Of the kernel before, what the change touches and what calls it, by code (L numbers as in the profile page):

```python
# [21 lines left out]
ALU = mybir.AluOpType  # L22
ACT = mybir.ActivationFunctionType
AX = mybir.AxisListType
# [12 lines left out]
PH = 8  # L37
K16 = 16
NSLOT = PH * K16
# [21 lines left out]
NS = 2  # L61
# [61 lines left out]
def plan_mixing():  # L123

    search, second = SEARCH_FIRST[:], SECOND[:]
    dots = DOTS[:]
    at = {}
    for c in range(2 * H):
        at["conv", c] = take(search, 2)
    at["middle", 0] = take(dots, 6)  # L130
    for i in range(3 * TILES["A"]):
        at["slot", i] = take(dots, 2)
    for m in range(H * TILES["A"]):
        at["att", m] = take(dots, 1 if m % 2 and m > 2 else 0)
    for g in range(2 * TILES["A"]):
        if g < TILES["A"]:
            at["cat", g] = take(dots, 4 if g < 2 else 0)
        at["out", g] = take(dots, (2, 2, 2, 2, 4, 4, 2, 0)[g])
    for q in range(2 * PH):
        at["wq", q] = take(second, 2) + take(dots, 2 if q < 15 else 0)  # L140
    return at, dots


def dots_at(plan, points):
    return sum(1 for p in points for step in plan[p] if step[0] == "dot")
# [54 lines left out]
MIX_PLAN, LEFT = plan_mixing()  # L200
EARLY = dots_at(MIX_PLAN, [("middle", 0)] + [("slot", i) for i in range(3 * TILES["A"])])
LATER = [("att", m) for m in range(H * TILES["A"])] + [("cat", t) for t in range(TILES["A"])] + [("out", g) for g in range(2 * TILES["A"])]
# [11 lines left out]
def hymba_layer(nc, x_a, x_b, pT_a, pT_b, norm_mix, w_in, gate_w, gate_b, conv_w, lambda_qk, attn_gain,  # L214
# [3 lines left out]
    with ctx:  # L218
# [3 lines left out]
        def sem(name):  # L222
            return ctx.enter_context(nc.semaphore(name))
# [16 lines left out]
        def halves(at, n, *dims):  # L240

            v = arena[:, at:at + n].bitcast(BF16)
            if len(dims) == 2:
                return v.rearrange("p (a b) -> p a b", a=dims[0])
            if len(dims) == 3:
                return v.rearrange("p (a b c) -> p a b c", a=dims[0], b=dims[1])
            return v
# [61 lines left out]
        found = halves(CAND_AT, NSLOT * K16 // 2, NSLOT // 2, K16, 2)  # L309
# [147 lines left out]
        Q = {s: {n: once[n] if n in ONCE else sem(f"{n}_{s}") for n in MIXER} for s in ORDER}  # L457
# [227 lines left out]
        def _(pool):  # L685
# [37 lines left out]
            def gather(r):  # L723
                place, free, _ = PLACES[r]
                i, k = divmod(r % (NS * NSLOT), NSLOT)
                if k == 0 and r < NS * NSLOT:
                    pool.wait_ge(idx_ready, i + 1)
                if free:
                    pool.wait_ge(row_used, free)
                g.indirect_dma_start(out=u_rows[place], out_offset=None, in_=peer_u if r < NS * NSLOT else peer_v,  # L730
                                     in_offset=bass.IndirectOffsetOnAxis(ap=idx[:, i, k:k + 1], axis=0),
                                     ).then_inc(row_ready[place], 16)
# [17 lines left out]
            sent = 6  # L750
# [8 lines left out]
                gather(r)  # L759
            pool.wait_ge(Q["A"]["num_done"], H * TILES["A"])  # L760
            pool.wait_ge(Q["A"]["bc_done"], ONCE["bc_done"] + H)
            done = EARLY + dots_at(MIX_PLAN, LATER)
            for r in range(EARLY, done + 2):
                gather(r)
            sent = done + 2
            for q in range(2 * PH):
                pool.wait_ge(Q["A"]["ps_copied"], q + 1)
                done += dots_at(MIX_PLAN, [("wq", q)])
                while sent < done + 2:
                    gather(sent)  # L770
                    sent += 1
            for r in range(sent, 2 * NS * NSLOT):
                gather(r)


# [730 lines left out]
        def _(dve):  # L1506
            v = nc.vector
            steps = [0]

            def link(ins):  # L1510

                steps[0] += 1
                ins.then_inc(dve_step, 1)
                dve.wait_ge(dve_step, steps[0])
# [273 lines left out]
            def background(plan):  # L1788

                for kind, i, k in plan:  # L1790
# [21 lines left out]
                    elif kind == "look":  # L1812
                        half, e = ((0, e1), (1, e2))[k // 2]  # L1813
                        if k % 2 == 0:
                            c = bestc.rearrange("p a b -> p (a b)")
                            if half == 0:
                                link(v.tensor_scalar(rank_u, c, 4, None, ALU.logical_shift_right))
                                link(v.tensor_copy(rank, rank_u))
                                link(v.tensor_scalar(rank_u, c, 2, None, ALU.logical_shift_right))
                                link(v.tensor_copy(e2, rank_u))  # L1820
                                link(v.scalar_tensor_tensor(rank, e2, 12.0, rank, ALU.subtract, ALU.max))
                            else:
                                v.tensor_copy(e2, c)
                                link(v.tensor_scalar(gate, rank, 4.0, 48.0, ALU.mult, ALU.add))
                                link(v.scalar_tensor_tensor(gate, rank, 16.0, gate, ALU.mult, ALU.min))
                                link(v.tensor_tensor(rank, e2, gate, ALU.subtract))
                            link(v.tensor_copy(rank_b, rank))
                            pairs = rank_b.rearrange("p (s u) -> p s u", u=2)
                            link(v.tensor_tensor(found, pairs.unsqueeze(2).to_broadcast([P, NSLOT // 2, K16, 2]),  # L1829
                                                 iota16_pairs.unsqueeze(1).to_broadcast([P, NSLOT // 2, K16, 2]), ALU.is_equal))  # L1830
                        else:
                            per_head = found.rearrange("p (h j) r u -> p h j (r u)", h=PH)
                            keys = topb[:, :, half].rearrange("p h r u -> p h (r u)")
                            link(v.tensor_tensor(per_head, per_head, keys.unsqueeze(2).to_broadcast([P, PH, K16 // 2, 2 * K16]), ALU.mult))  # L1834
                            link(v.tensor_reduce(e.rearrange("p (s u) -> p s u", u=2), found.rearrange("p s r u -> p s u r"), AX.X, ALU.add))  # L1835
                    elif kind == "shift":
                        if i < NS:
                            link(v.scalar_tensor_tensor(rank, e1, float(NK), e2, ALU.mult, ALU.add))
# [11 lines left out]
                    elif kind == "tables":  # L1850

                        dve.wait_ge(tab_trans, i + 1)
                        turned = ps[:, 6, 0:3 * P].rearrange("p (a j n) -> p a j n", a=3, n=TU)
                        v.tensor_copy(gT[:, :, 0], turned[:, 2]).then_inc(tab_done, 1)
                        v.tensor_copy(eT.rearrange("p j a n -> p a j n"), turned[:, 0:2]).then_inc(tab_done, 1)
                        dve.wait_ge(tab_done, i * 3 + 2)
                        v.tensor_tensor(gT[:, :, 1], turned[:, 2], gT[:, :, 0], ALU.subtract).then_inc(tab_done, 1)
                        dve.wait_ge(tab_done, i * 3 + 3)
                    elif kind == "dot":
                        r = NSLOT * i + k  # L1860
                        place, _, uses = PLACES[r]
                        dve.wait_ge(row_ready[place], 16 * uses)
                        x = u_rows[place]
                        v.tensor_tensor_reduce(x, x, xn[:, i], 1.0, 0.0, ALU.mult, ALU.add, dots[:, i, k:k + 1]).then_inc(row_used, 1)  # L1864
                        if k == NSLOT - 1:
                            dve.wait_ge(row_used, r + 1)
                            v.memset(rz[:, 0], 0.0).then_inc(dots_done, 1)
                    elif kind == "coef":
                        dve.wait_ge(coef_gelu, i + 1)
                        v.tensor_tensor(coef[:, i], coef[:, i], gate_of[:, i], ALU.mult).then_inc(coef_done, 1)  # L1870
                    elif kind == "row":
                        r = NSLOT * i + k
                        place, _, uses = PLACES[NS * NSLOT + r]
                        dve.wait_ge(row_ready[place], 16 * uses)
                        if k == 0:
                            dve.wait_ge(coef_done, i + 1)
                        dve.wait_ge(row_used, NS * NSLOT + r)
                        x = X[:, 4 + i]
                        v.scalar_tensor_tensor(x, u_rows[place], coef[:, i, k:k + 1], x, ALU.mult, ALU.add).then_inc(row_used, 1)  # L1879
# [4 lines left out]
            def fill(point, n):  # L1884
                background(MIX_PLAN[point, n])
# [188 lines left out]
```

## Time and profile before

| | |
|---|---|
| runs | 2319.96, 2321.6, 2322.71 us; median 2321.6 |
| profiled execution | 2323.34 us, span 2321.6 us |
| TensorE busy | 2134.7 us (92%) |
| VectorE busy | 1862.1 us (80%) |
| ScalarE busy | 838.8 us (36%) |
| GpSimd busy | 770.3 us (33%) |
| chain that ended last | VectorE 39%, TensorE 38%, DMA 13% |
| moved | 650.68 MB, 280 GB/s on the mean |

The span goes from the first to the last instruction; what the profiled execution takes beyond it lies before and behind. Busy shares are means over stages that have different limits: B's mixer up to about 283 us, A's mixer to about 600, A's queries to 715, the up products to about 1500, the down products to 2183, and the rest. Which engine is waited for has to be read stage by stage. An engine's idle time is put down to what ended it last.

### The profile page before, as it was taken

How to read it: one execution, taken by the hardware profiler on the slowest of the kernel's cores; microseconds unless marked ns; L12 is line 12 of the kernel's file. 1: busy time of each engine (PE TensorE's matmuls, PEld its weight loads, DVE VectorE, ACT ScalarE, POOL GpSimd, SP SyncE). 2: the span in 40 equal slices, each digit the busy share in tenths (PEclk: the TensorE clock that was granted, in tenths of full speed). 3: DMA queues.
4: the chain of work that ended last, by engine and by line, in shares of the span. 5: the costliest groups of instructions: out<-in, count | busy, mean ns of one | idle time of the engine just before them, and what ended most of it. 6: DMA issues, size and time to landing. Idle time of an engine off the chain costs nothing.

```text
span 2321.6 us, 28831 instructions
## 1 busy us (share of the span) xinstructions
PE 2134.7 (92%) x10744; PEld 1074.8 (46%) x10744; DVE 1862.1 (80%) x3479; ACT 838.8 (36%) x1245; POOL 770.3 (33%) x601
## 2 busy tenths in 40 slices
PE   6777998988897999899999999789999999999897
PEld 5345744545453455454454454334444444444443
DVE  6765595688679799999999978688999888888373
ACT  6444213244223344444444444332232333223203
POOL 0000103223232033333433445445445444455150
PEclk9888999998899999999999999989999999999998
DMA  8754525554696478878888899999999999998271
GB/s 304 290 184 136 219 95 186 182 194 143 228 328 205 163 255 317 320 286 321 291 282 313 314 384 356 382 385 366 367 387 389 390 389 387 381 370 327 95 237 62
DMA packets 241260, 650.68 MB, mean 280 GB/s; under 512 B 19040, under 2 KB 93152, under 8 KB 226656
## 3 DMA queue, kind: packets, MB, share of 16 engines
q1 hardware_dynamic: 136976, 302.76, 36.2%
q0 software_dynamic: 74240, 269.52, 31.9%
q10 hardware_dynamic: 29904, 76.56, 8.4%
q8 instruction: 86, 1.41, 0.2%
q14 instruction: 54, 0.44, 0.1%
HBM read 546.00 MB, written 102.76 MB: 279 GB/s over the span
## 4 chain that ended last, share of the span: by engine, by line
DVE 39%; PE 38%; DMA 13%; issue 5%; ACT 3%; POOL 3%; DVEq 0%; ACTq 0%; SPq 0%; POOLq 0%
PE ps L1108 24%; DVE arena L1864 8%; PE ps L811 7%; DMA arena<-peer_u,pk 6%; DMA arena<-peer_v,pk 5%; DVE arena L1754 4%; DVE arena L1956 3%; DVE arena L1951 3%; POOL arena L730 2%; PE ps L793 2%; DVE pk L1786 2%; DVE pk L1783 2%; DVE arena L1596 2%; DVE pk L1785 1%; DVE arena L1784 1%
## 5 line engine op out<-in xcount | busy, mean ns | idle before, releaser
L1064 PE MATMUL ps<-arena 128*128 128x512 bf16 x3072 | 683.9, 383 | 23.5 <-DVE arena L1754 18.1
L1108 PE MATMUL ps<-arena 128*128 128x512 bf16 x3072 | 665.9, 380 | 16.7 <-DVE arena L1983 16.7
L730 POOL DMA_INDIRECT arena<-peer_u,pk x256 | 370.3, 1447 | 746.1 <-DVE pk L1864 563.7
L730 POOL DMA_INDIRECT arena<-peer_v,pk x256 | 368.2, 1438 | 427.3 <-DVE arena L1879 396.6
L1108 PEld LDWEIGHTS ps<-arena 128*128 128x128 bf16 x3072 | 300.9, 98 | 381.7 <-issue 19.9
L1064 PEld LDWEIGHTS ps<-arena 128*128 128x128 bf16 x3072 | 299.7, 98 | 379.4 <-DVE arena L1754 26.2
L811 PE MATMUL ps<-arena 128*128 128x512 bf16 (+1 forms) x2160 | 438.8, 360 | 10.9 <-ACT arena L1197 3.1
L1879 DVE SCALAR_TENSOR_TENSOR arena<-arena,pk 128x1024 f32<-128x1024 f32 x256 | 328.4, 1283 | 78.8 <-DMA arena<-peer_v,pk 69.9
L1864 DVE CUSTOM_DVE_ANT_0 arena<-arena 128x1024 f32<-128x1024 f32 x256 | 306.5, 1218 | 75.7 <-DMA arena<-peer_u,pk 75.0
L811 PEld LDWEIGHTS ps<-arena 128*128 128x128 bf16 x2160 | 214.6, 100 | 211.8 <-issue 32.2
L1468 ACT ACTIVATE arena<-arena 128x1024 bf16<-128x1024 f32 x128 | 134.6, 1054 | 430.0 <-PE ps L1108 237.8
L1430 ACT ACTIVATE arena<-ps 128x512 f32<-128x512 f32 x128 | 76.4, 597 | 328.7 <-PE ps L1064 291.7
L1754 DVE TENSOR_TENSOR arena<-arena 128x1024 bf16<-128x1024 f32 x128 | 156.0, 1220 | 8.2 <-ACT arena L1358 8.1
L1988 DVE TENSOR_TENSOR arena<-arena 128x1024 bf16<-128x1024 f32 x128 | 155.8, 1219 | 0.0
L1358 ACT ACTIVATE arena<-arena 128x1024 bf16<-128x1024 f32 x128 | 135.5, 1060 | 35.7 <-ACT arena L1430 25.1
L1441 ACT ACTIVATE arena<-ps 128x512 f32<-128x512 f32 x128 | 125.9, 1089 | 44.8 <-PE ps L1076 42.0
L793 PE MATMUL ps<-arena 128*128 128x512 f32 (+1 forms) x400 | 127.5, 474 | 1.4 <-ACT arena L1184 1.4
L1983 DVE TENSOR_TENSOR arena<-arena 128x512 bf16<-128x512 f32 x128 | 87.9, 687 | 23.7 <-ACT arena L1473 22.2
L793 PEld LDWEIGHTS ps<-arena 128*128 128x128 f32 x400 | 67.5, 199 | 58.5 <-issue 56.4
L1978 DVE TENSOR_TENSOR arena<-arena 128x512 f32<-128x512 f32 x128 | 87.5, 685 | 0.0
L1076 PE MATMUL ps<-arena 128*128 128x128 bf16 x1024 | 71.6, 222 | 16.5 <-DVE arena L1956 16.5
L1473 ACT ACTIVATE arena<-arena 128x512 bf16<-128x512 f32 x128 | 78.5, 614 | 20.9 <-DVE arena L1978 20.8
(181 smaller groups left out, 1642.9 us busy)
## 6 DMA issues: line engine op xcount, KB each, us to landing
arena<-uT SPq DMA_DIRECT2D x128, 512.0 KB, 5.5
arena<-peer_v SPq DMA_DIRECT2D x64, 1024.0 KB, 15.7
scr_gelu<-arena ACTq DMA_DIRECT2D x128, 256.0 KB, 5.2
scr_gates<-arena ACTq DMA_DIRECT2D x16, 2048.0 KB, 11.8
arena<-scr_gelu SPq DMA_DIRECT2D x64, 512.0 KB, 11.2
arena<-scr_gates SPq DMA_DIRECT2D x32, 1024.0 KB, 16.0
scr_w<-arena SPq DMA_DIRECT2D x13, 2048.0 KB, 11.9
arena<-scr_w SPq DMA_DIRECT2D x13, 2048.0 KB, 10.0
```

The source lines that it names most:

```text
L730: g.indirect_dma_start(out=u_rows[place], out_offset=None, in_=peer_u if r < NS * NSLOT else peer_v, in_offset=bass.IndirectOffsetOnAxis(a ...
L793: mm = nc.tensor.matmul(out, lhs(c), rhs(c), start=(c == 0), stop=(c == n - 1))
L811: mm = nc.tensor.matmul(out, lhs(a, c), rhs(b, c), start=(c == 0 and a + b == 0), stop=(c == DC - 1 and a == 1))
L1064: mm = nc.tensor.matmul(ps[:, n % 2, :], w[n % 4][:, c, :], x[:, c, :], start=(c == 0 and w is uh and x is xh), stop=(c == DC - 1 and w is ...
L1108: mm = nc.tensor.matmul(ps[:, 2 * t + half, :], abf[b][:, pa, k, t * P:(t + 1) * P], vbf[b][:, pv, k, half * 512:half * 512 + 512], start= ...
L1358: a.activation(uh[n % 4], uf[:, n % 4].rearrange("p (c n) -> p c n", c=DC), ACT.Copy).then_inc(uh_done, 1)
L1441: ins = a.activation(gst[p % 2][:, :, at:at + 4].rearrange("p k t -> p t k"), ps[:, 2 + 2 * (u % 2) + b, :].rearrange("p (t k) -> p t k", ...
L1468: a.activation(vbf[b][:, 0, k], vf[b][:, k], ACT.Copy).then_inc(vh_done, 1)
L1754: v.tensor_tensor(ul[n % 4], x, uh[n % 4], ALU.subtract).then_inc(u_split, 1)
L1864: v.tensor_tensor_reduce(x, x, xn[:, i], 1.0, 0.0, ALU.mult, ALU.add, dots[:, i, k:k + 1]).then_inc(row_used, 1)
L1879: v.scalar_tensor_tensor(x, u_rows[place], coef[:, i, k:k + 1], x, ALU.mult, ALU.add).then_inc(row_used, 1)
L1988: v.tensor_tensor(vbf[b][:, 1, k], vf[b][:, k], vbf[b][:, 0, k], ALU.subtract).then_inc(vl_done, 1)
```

_ _ _

■ **Your assignment**: Repeat, exactly as they stand above, the lines from the line with "2134.7 us (92%) |" to the line with "### The profile page before, as it was taken", both lines included.

■ **Task result**:
| TensorE busy | 2134.7 us (92%) |
| VectorE busy | 1862.1 us (80%) |
| ScalarE busy | 838.8 us (36%) |
| GpSimd busy | 770.3 us (33%) |
| chain that ended last | VectorE 39%, TensorE 38%, DMA 13% |
| moved | 650.68 MB, 280 GB/s on the mean |

The span goes from the first to the last instruction; what the profiled execution takes beyond it lies before and behind. Busy shares are means over stages that have different limits: B's mixer up to about 283 us, A's mixer to about 600, A's queries to 715, the up products to about 1500, the down products to 2183, and the rest. Which engine is waited for has to be read stage by stage. An engine's idle time is put down to what ended it last.

### The profile page before, as it was taken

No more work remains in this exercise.